Task item
Nothing outside the stretch is wanted. Repeat exactly the lines of the listing below from the one that contains "6. Prologue. PE" through the one that contains "8. Are token", both ends included.
#####
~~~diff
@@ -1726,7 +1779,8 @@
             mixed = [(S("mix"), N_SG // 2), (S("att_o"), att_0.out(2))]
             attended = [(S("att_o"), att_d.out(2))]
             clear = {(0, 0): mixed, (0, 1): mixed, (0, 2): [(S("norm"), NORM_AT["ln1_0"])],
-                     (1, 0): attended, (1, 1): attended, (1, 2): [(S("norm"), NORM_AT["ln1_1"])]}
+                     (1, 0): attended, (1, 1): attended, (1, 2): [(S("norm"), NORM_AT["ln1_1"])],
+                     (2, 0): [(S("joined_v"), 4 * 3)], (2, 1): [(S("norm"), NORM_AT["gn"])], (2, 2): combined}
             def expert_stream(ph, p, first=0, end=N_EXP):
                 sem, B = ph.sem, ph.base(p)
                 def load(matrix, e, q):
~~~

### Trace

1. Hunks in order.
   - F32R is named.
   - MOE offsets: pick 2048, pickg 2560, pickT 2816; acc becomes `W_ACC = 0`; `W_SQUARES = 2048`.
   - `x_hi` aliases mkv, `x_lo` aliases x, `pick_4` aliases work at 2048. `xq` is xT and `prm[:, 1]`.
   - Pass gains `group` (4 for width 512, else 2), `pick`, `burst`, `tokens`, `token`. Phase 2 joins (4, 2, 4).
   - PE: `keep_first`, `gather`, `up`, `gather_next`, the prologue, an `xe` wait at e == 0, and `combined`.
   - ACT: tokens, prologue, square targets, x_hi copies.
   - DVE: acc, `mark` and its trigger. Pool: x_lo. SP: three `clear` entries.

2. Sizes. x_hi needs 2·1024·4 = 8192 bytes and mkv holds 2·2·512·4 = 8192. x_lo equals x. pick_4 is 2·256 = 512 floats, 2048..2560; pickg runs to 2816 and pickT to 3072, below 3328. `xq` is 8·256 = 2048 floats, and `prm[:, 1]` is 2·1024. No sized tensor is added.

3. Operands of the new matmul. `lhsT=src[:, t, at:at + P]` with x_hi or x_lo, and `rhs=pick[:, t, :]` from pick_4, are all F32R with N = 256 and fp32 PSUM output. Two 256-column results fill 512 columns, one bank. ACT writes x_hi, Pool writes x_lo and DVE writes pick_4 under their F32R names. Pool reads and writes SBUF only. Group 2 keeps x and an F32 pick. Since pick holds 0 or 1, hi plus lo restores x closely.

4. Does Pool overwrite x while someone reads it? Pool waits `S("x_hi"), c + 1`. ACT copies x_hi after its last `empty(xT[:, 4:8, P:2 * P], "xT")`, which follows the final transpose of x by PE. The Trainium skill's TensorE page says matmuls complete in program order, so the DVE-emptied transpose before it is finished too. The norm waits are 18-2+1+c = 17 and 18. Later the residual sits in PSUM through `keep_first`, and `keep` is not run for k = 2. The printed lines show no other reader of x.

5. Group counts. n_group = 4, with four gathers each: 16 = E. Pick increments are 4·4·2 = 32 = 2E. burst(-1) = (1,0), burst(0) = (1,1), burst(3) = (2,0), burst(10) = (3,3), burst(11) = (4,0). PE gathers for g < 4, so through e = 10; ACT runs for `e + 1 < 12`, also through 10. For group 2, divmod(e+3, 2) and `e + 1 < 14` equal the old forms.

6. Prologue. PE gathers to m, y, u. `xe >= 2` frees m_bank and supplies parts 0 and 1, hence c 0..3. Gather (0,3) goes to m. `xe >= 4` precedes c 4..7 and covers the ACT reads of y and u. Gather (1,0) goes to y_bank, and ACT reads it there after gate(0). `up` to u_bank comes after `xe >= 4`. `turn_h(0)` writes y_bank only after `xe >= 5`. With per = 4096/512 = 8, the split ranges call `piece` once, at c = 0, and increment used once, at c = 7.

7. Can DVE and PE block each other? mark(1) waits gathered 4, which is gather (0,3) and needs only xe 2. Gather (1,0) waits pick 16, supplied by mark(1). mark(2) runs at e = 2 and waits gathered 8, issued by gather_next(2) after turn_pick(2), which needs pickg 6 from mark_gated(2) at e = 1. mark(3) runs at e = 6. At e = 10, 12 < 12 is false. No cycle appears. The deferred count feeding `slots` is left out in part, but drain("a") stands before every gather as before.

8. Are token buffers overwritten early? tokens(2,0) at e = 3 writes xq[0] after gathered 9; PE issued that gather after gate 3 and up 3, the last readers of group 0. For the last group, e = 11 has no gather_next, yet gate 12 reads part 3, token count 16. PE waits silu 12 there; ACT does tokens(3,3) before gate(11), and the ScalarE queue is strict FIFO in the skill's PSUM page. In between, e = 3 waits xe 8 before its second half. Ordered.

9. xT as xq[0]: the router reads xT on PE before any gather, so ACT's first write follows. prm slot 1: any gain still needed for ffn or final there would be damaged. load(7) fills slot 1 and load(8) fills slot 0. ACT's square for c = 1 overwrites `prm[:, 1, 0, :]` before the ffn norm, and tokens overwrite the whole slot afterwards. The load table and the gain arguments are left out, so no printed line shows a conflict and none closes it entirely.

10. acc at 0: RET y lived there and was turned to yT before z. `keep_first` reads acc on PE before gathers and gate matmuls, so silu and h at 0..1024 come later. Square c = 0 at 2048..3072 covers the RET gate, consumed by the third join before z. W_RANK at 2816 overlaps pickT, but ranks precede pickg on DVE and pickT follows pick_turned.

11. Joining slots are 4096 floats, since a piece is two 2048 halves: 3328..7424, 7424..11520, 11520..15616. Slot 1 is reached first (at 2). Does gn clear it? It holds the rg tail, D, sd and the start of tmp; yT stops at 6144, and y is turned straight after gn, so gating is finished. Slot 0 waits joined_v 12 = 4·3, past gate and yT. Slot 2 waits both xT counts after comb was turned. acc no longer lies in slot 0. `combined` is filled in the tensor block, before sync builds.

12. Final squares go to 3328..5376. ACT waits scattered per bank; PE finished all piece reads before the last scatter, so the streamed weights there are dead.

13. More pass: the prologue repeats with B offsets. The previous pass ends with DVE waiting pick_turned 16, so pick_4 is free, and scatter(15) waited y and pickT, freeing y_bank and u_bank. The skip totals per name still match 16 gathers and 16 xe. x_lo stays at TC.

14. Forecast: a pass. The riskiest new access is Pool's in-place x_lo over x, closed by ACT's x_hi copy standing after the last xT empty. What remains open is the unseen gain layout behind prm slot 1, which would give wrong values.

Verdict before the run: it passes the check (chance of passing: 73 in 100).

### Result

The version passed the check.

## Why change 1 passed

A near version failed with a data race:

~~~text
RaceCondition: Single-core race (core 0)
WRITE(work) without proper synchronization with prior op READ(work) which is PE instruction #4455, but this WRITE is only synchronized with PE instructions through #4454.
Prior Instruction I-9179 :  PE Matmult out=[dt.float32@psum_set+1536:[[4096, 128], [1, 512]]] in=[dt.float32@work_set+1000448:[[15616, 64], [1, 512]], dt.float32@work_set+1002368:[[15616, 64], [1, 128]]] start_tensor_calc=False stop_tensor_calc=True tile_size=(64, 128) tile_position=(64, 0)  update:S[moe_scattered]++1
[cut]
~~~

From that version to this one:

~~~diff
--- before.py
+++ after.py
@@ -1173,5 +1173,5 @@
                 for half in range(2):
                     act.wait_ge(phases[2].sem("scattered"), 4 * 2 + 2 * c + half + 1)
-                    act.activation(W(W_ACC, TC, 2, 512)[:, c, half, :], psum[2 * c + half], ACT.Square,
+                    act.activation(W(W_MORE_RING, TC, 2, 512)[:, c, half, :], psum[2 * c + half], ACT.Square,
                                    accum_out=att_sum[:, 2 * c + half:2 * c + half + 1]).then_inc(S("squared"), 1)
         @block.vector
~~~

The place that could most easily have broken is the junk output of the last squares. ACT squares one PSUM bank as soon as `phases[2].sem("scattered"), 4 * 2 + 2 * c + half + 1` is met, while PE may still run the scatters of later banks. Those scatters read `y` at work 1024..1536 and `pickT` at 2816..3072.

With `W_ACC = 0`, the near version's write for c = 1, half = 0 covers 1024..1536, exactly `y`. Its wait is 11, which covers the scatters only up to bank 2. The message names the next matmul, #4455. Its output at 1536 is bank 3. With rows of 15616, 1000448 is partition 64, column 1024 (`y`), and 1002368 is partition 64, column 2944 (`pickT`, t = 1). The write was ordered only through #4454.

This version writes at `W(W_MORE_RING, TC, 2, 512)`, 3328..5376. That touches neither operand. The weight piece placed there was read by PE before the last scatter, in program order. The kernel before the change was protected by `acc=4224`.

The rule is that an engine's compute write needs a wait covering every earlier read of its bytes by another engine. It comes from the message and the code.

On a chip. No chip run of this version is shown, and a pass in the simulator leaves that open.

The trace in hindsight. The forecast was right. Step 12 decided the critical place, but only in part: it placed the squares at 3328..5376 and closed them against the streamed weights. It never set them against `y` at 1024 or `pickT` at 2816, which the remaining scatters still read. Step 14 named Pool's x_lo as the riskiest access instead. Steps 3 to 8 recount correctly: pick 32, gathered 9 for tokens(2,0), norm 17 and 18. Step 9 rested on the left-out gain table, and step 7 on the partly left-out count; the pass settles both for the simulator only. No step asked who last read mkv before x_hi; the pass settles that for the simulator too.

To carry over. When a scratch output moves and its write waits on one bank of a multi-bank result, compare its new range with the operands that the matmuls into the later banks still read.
#####
Expected answer
6. Prologue. PE gathers to m, y, u. `xe >= 2` frees m_bank and supplies parts 0 and 1, hence c 0..3. Gather (0,3) goes to m. `xe >= 4` precedes c 4..7 and covers the ACT reads of y and u. Gather (1,0) goes to y_bank, and ACT reads it there after gate(0). `up` to u_bank comes after `xe >= 4`. `turn_h(0)` writes y_bank only after `xe >= 5`. With per = 4096/512 = 8, the split ranges call `piece` once, at c = 0, and increment used once, at c = 7.

7. Can DVE and PE block each other? mark(1) waits gathered 4, which is gather (0,3) and needs only xe 2. Gather (1,0) waits pick 16, supplied by mark(1). mark(2) runs at e = 2 and waits gathered 8, issued by gather_next(2) after turn_pick(2), which needs pickg 6 from mark_gated(2) at e = 1. mark(3) runs at e = 6. At e = 10, 12 < 12 is false. No cycle appears. The deferred count feeding `slots` is left out in part, but drain("a") stands before every gather as before.

8. Are token buffers overwritten early? tokens(2,0) at e = 3 writes xq[0] after gathered 9; PE issued that gather after gate 3 and up 3, the last readers of group 0. For the last group, e = 11 has no gather_next, yet gate 12 reads part 3, token count 16. PE waits silu 12 there; ACT does tokens(3,3) before gate(11), and the ScalarE queue is strict FIFO in the skill's PSUM page. In between, e = 3 waits xe 8 before its second half. Ordered.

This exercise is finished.